#### Exercise material
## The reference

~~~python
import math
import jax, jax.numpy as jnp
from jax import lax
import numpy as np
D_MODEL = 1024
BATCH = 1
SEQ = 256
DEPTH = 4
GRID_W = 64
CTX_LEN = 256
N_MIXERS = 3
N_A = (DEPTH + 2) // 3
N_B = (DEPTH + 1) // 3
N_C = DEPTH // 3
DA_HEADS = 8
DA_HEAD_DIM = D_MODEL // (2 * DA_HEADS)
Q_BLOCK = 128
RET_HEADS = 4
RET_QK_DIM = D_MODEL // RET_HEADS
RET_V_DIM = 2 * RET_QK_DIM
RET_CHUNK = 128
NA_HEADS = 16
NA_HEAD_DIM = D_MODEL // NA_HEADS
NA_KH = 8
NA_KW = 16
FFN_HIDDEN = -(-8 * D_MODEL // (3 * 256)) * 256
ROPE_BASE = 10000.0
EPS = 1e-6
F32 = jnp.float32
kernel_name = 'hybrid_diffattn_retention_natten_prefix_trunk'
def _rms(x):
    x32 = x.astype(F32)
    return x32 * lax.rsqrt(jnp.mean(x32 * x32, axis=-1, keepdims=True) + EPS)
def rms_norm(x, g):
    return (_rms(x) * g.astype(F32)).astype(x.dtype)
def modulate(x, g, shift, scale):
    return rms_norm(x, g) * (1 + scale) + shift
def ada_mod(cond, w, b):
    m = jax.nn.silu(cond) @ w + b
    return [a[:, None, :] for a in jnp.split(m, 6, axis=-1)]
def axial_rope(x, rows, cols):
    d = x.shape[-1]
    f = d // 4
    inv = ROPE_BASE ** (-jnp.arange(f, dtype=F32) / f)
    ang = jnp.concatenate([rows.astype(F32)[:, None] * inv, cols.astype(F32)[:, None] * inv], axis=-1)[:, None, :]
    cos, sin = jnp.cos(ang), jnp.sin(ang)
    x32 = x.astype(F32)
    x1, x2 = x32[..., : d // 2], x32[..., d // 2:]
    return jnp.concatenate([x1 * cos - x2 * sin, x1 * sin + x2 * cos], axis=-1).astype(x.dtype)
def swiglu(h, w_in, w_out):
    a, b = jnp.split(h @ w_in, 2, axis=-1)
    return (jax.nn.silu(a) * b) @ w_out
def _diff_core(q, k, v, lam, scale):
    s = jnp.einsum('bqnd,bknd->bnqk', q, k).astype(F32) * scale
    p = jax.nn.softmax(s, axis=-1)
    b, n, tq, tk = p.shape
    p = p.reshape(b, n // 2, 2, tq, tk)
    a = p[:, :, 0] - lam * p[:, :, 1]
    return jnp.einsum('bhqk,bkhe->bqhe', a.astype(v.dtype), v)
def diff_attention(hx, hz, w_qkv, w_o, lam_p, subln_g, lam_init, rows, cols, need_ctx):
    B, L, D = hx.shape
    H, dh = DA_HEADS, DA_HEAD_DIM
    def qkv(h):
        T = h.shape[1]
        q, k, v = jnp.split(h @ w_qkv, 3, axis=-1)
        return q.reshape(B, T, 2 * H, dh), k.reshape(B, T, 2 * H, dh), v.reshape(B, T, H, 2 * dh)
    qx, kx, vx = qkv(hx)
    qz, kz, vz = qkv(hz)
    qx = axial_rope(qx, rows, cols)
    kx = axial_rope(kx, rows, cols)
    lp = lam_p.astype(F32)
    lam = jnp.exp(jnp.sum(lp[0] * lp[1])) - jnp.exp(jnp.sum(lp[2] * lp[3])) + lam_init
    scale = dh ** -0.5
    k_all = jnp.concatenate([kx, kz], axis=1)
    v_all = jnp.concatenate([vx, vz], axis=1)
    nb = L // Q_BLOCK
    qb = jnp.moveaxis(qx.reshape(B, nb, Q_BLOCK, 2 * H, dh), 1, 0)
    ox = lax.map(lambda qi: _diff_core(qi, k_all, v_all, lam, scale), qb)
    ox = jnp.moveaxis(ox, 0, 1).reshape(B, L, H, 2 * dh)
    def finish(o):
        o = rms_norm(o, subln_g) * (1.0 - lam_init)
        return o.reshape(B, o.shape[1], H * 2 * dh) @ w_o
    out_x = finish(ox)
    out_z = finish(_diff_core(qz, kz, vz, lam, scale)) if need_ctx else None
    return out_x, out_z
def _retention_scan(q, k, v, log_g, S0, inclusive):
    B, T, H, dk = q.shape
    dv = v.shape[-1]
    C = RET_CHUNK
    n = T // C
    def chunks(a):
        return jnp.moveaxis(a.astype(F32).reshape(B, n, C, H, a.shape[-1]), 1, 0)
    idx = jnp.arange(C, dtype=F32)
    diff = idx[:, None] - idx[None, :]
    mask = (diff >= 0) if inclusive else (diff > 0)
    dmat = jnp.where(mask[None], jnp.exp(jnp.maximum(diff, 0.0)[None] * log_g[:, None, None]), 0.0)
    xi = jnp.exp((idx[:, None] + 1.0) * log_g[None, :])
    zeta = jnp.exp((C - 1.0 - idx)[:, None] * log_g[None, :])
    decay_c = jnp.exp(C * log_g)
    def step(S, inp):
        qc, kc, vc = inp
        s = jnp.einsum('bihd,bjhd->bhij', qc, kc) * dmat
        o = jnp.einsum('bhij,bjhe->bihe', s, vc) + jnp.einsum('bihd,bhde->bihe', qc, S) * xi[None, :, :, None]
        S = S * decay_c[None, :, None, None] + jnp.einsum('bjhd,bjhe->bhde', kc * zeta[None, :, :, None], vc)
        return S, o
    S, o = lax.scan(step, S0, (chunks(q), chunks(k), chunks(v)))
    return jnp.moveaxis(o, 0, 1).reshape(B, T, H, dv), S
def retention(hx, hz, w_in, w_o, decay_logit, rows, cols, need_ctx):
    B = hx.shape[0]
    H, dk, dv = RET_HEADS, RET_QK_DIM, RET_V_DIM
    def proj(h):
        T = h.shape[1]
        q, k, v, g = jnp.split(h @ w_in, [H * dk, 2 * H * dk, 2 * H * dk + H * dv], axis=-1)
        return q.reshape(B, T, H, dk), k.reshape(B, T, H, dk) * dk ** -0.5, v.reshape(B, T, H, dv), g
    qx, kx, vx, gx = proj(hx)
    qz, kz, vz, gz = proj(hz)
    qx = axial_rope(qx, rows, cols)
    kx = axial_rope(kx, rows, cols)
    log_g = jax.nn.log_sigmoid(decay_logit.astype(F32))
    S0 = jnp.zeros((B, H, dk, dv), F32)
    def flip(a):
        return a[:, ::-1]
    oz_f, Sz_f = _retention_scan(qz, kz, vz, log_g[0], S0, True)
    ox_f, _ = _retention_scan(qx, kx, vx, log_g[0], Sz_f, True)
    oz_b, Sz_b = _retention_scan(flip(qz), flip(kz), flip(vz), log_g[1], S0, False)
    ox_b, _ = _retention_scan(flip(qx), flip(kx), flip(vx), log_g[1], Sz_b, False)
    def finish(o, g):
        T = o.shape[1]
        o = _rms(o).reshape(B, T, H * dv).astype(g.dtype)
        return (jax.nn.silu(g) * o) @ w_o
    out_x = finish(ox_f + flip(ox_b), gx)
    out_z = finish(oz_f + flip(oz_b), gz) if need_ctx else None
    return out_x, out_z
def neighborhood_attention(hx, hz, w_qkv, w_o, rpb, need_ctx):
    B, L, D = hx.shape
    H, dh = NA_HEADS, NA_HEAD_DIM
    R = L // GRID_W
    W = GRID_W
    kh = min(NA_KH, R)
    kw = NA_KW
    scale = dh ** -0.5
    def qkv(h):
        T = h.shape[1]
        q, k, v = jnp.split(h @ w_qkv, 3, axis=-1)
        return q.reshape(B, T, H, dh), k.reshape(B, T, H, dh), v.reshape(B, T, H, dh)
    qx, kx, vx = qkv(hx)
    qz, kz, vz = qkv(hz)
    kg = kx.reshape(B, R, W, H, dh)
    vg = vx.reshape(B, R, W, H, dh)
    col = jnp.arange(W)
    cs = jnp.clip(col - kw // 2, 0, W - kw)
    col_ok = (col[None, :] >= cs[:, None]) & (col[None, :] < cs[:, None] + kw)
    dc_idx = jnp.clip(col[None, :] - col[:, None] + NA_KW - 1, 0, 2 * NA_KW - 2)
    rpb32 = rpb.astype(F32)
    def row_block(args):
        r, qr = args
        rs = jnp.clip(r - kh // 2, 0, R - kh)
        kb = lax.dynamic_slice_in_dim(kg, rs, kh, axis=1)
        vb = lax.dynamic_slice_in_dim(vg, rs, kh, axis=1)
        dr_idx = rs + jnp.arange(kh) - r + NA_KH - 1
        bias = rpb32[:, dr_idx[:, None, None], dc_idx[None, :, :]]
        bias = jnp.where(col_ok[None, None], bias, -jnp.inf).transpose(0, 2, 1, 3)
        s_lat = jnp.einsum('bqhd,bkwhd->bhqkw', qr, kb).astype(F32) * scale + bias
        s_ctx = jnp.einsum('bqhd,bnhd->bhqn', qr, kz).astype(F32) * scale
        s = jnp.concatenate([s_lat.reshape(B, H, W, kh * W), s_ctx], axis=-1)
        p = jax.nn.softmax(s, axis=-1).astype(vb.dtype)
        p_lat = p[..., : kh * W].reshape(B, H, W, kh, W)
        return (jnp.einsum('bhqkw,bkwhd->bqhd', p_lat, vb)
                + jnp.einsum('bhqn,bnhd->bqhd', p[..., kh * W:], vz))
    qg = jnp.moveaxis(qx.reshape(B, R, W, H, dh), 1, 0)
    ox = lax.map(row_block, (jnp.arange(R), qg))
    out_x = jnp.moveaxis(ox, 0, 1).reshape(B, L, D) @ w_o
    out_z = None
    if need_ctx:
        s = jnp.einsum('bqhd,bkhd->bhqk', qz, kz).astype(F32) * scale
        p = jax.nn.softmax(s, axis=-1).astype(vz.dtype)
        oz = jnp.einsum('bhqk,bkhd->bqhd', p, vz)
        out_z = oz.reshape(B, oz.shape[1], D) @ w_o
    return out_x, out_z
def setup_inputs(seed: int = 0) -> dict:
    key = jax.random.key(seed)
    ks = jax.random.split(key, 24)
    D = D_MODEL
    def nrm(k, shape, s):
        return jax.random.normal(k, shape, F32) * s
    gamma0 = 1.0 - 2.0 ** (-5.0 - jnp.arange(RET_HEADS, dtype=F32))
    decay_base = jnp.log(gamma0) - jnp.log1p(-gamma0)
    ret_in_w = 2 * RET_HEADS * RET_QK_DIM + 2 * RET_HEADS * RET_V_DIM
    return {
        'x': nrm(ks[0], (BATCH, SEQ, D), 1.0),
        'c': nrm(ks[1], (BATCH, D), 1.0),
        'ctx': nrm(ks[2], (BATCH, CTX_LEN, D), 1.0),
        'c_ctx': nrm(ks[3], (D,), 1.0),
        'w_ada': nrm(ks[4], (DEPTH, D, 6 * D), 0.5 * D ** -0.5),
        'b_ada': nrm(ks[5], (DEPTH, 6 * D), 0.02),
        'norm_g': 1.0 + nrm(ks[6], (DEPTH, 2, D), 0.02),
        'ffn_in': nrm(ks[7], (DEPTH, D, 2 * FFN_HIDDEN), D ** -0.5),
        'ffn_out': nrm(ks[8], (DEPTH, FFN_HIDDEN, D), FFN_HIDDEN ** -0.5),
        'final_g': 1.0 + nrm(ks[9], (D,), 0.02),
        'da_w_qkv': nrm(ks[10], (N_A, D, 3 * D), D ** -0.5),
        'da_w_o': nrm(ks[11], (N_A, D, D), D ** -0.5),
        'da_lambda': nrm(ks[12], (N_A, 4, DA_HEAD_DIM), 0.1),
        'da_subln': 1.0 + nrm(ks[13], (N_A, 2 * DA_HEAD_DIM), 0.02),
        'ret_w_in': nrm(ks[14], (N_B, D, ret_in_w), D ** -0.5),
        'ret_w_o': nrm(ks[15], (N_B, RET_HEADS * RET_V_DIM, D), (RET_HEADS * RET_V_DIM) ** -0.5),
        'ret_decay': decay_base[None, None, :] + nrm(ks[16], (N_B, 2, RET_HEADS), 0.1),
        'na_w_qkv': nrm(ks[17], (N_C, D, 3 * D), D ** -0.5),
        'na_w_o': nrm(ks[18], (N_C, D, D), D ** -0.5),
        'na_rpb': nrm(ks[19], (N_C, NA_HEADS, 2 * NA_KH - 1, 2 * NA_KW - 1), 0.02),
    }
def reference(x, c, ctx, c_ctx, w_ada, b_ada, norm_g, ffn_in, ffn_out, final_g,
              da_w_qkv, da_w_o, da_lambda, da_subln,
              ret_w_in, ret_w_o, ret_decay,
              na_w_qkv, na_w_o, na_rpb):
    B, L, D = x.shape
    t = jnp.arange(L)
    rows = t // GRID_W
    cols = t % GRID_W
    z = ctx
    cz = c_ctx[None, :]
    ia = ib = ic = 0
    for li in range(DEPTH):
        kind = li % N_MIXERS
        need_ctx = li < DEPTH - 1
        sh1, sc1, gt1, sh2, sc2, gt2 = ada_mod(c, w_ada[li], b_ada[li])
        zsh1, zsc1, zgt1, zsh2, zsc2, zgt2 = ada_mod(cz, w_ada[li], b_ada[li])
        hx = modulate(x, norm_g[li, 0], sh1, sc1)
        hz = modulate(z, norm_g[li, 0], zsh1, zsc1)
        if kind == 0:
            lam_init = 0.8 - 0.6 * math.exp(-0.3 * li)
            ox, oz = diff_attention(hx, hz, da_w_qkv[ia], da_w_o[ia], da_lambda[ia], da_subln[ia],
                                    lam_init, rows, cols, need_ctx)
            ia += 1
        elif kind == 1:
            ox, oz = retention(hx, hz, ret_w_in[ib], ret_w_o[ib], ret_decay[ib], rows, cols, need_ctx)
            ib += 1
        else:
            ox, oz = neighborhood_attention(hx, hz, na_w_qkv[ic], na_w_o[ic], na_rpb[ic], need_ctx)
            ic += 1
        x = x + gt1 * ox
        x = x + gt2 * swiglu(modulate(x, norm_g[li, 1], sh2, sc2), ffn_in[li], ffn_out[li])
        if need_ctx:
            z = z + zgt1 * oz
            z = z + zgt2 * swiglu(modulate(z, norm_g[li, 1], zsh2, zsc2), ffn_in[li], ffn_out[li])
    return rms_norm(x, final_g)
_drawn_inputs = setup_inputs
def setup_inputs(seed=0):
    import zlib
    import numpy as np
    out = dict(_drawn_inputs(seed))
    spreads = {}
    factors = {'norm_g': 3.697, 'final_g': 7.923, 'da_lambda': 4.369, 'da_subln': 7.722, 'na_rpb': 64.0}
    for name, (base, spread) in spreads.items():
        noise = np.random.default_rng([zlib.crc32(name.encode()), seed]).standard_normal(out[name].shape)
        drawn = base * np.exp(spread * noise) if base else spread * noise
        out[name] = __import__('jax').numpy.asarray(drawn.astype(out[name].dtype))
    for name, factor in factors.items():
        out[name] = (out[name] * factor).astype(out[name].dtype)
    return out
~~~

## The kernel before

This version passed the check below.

#### Description of the task
Scan the lines above for "C = RET_CHUNK" and for "zeta = jnp.exp((C". Repeat exactly the line holding each of them and every line in between.

#### Your solution
    C = RET_CHUNK
    n = T // C
    def chunks(a):
        return jnp.moveaxis(a.astype(F32).reshape(B, n, C, H, a.shape[-1]), 1, 0)
    idx = jnp.arange(C, dtype=F32)
    diff = idx[:, None] - idx[None, :]
    mask = (diff >= 0) if inclusive else (diff > 0)
    dmat = jnp.where(mask[None], jnp.exp(jnp.maximum(diff, 0.0)[None] * log_g[:, None, None]), 0.0)
    xi = jnp.exp((idx[:, None] + 1.0) * log_g[None, :])
    zeta = jnp.exp((C - 1.0 - idx)[:, None] * log_g[None, :])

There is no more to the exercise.